> _Your assignment_
Write out, word for word, only the data from its first line to the line containing "D_FF = 4 * D_MODEL".

> _Material to process_
== Segment start ==

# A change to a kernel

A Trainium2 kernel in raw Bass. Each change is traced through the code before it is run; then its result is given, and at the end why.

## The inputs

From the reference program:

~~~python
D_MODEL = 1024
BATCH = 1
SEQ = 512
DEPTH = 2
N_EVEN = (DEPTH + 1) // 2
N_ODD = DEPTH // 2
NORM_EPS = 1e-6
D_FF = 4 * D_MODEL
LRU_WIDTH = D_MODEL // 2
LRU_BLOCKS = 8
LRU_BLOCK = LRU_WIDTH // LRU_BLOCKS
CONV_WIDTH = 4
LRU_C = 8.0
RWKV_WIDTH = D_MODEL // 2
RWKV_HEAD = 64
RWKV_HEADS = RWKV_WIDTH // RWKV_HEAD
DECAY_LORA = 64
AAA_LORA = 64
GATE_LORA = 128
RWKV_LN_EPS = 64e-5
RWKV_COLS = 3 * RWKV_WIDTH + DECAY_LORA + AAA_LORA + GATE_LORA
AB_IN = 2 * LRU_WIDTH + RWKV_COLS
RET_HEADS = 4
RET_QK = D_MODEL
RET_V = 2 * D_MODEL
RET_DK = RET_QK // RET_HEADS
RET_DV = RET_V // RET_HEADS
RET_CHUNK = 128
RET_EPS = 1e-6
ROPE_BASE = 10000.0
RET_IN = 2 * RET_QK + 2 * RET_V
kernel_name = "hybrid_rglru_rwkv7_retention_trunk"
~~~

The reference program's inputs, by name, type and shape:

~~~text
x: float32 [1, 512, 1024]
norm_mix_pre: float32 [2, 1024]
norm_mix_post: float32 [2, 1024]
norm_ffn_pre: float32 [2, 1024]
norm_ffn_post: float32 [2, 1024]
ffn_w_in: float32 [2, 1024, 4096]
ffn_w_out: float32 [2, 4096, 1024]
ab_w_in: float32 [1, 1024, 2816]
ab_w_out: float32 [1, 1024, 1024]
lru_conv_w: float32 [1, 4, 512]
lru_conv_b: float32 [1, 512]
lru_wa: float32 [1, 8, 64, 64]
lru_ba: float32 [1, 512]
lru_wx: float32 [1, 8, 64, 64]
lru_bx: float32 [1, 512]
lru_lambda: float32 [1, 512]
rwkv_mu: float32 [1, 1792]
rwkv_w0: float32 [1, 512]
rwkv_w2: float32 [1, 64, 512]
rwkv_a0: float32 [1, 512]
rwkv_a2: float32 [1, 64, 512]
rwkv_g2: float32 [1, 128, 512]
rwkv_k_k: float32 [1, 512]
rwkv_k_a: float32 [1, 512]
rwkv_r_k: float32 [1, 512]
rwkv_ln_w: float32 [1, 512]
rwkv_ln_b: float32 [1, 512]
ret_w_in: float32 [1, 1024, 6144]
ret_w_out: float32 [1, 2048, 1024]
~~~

== Segment end ==

> _Output for this exercise_
# A change to a kernel

A Trainium2 kernel in raw Bass. Each change is traced through the code before it is run; then its result is given, and at the end why.

## The inputs

From the reference program:

~~~python
D_MODEL = 1024
BATCH = 1
SEQ = 512
DEPTH = 2
N_EVEN = (DEPTH + 1) // 2
N_ODD = DEPTH // 2
NORM_EPS = 1e-6
D_FF = 4 * D_MODEL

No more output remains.